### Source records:
..............................
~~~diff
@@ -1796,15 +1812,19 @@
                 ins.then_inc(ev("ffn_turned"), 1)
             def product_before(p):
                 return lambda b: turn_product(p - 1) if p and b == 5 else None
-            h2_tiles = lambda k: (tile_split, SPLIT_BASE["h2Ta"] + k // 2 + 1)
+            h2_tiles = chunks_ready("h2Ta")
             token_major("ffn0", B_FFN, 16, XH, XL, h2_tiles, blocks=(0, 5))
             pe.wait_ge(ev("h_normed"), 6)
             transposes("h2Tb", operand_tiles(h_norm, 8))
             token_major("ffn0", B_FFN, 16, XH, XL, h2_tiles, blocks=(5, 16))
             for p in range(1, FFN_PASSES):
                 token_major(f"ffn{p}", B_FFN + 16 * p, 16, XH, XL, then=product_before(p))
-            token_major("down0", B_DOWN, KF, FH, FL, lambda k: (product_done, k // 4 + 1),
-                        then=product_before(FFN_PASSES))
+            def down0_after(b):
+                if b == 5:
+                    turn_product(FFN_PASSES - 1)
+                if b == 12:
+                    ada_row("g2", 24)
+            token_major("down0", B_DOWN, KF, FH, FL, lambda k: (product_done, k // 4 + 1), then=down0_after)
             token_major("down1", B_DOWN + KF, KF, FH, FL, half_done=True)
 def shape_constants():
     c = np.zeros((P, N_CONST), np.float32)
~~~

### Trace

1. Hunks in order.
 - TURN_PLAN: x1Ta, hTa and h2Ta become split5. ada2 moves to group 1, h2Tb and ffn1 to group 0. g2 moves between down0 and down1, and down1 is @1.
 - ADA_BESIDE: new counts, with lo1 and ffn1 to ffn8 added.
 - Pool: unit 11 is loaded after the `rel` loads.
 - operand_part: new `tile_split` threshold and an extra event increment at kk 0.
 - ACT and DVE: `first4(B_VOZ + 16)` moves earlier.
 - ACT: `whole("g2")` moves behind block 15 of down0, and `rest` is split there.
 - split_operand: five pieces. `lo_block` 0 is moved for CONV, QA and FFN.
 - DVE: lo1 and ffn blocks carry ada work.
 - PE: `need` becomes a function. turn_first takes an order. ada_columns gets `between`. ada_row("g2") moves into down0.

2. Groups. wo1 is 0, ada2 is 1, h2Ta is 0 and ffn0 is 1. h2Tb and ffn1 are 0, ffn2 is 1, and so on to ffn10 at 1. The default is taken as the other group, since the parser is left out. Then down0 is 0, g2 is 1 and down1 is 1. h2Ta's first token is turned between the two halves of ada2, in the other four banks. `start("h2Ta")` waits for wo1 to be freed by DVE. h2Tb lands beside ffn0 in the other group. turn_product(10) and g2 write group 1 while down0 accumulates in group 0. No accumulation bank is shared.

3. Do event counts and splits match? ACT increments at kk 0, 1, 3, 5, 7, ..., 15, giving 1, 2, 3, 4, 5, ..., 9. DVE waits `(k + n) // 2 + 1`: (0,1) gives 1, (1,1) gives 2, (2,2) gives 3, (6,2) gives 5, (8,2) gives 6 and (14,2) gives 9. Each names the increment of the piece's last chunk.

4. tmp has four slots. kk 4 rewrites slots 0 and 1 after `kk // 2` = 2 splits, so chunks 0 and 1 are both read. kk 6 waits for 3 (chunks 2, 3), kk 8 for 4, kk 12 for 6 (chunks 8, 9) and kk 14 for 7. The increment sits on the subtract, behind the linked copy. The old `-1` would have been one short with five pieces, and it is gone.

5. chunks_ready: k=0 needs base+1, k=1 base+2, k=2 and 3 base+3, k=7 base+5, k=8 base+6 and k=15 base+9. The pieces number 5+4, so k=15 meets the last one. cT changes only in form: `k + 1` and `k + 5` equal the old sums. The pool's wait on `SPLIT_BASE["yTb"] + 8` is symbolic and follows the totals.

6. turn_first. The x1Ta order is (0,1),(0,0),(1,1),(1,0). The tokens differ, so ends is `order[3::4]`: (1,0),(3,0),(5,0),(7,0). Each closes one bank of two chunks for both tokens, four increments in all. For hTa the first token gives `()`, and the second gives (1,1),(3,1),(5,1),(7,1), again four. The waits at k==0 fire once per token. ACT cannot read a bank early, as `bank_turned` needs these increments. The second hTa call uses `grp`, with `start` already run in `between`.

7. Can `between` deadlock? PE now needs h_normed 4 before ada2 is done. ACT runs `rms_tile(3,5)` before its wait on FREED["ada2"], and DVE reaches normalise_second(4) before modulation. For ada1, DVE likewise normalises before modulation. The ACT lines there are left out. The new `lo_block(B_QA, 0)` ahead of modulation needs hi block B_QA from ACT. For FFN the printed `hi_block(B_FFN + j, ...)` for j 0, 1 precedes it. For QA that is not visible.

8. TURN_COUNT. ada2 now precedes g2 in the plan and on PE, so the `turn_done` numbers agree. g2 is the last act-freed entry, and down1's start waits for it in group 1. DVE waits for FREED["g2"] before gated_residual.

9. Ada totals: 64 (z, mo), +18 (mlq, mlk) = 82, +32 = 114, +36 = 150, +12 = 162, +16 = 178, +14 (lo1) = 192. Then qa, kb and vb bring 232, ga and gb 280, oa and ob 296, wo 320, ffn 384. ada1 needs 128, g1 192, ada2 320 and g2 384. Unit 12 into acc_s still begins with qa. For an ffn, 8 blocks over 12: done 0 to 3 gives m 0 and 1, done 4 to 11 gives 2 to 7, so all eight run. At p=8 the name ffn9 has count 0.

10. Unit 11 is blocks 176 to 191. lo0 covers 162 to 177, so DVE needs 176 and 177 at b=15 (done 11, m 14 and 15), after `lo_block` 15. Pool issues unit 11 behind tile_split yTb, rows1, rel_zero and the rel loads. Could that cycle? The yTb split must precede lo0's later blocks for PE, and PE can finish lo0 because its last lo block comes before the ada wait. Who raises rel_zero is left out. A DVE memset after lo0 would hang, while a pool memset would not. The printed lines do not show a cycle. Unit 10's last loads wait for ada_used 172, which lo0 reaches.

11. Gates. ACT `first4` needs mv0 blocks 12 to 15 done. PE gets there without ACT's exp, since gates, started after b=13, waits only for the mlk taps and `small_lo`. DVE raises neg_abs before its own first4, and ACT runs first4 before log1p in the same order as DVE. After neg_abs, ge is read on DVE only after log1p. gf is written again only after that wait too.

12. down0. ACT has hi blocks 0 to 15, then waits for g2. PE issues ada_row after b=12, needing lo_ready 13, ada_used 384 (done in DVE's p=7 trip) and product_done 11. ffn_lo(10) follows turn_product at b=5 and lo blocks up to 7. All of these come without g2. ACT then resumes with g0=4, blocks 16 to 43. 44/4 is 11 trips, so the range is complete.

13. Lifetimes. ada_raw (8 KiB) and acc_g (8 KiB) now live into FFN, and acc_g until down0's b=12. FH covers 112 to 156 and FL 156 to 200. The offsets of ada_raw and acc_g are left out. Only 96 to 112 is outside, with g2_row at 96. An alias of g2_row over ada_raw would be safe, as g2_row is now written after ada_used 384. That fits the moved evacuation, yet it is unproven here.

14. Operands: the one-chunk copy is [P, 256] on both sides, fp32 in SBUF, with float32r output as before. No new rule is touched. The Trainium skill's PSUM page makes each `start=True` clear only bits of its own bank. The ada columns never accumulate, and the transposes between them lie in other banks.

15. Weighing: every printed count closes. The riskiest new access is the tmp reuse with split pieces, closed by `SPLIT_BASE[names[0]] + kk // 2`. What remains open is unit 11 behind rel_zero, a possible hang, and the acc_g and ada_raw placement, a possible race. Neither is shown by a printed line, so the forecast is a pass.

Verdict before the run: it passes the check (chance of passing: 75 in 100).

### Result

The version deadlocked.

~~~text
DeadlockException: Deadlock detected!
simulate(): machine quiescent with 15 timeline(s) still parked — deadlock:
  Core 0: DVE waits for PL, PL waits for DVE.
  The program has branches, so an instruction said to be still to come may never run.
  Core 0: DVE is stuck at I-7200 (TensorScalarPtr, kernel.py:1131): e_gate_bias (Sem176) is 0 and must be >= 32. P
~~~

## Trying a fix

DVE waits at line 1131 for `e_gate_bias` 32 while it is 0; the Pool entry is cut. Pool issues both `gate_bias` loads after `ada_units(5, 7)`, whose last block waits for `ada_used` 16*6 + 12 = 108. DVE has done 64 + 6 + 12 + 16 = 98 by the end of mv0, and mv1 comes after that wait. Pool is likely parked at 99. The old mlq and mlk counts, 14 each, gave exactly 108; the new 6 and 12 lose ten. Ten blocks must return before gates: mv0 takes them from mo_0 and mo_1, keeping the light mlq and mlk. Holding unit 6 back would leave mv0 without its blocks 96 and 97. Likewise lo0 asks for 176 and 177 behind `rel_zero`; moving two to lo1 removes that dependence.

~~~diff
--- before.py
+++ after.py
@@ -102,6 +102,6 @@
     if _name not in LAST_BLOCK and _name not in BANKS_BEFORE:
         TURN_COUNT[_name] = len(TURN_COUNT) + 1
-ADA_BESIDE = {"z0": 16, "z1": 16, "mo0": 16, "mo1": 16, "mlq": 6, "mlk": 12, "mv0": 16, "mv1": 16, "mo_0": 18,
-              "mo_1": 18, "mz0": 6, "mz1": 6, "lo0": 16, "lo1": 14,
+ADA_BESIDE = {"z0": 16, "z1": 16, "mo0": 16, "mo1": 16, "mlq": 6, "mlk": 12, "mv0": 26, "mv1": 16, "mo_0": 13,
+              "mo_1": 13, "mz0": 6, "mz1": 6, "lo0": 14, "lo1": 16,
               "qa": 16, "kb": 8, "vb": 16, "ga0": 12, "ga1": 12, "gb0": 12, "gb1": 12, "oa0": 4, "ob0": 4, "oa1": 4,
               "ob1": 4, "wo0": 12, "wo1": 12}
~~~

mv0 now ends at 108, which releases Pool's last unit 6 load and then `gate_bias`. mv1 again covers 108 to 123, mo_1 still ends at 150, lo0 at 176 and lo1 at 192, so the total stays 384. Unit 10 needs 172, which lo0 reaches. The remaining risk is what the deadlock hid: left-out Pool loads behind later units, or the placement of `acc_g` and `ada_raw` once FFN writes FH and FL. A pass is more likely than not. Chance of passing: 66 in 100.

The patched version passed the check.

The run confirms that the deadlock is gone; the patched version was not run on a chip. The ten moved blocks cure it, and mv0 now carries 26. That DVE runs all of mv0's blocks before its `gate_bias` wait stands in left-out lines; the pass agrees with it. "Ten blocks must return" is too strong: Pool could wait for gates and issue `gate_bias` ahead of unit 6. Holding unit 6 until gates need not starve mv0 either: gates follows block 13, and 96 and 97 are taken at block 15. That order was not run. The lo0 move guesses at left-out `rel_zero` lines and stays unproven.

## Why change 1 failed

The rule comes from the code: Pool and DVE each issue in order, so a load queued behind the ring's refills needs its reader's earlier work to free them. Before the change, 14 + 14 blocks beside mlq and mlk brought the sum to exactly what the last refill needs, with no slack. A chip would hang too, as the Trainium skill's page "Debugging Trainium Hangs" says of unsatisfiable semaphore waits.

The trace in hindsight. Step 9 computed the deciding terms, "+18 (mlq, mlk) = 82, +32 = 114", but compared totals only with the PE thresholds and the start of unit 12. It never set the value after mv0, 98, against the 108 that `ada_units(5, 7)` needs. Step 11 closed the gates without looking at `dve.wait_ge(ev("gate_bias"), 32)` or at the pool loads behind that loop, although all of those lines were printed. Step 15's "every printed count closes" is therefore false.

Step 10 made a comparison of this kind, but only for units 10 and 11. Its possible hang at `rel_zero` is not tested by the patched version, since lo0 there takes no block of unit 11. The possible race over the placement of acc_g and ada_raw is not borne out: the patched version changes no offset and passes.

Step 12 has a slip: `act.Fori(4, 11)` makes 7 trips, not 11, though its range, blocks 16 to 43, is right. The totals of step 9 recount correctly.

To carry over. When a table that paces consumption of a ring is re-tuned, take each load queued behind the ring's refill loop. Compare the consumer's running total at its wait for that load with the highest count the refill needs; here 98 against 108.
..............................
### PROBLEM DETAILS:
All that is needed is the opening run of the data, given again exactly: please include every line from the first through the line with "moves into down0.", both ends kept.

### EXPECTED ANSWER:
~~~diff
@@ -1796,15 +1812,19 @@
                 ins.then_inc(ev("ffn_turned"), 1)
             def product_before(p):
                 return lambda b: turn_product(p - 1) if p and b == 5 else None
-            h2_tiles = lambda k: (tile_split, SPLIT_BASE["h2Ta"] + k // 2 + 1)
+            h2_tiles = chunks_ready("h2Ta")
             token_major("ffn0", B_FFN, 16, XH, XL, h2_tiles, blocks=(0, 5))
             pe.wait_ge(ev("h_normed"), 6)
             transposes("h2Tb", operand_tiles(h_norm, 8))
             token_major("ffn0", B_FFN, 16, XH, XL, h2_tiles, blocks=(5, 16))
             for p in range(1, FFN_PASSES):
                 token_major(f"ffn{p}", B_FFN + 16 * p, 16, XH, XL, then=product_before(p))
-            token_major("down0", B_DOWN, KF, FH, FL, lambda k: (product_done, k // 4 + 1),
-                        then=product_before(FFN_PASSES))
+            def down0_after(b):
+                if b == 5:
+                    turn_product(FFN_PASSES - 1)
+                if b == 12:
+                    ada_row("g2", 24)
+            token_major("down0", B_DOWN, KF, FH, FL, lambda k: (product_done, k // 4 + 1), then=down0_after)
             token_major("down1", B_DOWN + KF, KF, FH, FL, half_done=True)
 def shape_constants():
     c = np.zeros((P, N_CONST), np.float32)
~~~

### Trace

1. Hunks in order.
 - TURN_PLAN: x1Ta, hTa and h2Ta become split5. ada2 moves to group 1, h2Tb and ffn1 to group 0. g2 moves between down0 and down1, and down1 is @1.
 - ADA_BESIDE: new counts, with lo1 and ffn1 to ffn8 added.
 - Pool: unit 11 is loaded after the `rel` loads.
 - operand_part: new `tile_split` threshold and an extra event increment at kk 0.
 - ACT and DVE: `first4(B_VOZ + 16)` moves earlier.
 - ACT: `whole("g2")` moves behind block 15 of down0, and `rest` is split there.
 - split_operand: five pieces. `lo_block` 0 is moved for CONV, QA and FFN.
 - DVE: lo1 and ffn blocks carry ada work.
 - PE: `need` becomes a function. turn_first takes an order. ada_columns gets `between`. ada_row("g2") moves into down0.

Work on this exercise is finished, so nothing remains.